-- Opening Marker --
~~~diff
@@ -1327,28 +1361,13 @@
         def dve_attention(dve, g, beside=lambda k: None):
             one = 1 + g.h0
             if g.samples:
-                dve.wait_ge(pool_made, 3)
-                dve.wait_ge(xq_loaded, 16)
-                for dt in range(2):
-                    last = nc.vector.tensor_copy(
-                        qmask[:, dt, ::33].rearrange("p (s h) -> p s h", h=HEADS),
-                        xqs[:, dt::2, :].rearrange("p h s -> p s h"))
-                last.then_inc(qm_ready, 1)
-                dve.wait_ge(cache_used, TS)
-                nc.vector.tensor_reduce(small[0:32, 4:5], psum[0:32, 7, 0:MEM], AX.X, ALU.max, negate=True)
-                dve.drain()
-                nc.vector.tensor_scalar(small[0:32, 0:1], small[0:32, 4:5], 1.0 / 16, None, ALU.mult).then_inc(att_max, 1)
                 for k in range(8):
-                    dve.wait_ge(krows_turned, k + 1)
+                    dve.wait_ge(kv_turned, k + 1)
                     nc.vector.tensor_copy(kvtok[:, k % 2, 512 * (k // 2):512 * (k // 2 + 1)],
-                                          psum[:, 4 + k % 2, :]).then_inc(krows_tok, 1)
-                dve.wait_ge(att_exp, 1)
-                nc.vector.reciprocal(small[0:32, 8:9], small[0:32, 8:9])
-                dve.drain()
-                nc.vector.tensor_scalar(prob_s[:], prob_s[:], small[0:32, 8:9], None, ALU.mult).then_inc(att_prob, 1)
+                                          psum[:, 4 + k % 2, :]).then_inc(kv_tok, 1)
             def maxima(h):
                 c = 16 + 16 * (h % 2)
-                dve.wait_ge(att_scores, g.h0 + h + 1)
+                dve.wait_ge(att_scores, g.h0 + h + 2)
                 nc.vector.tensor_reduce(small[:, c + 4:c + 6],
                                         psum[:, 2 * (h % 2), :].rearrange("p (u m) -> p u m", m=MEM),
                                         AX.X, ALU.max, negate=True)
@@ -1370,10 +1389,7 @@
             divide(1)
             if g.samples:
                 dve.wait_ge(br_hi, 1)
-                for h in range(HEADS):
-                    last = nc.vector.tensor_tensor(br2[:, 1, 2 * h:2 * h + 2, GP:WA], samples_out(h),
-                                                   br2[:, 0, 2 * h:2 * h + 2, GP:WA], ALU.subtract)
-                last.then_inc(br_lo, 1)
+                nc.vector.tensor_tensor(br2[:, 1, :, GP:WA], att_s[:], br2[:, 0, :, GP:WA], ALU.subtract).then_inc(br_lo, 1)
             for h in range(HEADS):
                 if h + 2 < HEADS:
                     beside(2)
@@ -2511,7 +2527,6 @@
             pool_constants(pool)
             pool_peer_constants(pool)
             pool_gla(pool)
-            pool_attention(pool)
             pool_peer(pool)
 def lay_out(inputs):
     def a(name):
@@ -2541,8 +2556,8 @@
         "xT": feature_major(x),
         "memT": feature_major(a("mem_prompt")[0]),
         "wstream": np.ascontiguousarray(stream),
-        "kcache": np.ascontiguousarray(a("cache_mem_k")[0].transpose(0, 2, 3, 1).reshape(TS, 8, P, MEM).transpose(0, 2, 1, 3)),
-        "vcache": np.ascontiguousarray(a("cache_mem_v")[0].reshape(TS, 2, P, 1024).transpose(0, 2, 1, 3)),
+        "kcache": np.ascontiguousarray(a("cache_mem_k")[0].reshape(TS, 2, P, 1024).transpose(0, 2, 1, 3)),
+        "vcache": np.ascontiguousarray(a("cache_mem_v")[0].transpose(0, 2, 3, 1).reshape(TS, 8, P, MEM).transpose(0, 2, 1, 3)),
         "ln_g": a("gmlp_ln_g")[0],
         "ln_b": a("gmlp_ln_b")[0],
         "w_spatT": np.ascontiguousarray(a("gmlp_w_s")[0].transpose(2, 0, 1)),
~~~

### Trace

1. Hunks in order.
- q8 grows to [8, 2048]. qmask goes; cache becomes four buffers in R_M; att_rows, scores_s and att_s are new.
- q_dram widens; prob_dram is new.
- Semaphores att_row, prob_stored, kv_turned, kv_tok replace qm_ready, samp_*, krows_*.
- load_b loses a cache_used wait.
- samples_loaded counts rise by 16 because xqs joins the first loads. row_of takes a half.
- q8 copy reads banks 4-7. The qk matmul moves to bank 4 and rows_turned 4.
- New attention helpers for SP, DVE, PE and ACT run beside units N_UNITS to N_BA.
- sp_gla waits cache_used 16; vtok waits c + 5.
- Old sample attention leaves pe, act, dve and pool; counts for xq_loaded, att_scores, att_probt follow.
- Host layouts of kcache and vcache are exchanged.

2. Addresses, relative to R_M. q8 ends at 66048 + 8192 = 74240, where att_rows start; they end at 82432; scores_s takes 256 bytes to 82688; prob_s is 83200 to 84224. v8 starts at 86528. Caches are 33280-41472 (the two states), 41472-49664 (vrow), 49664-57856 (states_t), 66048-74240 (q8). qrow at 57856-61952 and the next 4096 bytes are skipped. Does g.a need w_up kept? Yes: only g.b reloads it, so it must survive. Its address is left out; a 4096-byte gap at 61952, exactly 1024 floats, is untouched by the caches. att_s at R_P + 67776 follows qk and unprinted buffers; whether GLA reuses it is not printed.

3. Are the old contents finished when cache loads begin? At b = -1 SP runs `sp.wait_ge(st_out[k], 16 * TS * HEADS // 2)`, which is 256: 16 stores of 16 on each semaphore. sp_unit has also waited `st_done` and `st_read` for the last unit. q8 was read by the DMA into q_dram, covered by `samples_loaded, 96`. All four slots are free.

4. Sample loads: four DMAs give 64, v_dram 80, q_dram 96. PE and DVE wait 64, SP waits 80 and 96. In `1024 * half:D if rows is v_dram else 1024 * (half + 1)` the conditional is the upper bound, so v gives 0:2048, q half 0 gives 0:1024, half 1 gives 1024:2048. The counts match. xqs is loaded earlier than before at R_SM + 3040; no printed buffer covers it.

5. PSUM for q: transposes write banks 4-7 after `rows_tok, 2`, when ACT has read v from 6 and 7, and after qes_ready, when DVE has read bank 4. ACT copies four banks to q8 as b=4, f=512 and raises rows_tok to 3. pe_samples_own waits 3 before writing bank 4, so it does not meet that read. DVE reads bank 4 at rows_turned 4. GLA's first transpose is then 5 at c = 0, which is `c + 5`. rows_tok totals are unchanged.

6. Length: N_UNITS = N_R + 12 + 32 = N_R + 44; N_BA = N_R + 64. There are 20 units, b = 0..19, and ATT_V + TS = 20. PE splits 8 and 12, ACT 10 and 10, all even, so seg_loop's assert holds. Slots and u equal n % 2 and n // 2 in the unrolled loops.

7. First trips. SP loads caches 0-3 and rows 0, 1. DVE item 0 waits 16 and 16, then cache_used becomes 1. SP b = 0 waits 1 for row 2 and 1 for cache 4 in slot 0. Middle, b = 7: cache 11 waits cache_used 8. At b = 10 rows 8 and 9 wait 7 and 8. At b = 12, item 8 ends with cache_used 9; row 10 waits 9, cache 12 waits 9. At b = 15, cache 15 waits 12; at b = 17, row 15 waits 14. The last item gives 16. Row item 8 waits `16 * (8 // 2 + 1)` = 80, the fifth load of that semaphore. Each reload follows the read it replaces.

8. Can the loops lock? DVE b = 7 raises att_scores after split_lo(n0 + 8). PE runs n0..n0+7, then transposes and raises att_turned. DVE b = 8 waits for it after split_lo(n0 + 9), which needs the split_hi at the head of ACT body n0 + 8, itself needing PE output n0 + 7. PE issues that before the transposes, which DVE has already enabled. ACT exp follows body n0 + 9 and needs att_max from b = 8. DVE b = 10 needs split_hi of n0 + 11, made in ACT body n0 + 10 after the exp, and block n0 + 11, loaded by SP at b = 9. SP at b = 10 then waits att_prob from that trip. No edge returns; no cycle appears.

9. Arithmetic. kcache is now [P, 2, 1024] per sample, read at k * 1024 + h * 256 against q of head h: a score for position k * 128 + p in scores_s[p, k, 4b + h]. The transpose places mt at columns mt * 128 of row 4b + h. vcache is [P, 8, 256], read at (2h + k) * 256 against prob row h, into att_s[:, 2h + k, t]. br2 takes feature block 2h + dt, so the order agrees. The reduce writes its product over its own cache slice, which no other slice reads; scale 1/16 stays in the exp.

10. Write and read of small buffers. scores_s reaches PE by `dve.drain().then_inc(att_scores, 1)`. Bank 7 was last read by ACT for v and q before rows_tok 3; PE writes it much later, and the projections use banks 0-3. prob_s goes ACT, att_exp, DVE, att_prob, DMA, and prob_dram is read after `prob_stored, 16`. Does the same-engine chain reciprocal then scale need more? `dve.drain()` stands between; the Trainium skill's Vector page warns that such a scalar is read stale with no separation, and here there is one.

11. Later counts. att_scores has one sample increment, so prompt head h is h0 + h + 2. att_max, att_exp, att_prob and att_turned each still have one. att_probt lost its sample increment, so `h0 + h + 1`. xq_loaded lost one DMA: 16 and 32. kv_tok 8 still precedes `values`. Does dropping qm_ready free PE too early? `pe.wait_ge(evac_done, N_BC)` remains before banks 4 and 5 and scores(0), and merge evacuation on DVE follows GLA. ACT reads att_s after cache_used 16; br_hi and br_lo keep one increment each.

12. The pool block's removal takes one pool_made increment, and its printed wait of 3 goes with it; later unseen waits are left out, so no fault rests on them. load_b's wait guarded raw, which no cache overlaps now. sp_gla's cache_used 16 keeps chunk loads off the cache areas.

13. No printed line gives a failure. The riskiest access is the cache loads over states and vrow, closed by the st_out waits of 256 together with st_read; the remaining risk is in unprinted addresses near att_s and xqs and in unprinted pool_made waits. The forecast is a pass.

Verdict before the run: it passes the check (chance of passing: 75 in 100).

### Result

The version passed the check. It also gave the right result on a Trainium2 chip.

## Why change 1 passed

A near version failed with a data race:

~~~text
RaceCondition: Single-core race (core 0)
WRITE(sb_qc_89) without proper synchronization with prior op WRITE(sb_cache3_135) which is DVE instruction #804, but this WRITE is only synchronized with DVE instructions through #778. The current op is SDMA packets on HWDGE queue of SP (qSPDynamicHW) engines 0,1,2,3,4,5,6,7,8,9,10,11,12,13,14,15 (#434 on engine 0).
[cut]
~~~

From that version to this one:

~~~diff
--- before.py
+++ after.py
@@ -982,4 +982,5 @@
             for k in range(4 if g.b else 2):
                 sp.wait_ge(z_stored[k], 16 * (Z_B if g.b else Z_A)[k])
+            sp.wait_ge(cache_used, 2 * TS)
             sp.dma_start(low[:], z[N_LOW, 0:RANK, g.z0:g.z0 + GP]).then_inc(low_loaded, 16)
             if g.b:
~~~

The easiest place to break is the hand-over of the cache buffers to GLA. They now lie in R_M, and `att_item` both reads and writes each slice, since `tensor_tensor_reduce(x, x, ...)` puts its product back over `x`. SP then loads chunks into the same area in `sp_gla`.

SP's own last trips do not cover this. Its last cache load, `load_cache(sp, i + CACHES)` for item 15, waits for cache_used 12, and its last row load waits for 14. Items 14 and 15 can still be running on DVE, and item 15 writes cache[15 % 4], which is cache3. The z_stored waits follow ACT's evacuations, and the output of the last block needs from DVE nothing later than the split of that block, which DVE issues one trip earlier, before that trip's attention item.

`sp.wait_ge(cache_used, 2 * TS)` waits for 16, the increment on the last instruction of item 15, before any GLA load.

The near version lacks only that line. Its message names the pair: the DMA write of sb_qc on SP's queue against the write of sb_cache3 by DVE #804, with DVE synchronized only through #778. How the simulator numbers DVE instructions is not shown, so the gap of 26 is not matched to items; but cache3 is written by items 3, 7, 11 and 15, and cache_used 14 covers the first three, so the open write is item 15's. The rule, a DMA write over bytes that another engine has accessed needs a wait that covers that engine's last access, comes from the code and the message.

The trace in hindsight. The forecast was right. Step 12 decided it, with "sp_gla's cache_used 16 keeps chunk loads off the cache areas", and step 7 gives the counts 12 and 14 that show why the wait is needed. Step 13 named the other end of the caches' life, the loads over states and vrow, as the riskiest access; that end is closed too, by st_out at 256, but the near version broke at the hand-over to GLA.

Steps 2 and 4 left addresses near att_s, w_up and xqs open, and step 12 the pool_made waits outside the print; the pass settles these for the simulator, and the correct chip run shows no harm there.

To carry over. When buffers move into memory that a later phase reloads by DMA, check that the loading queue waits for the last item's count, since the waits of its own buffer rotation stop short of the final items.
-- Closing Marker --
▶ [PROBLEM TO WORK ON]: Provide nothing but the number of lines in the material above in which the string "units" is found.

▶ [TASK SOLUTION]: 2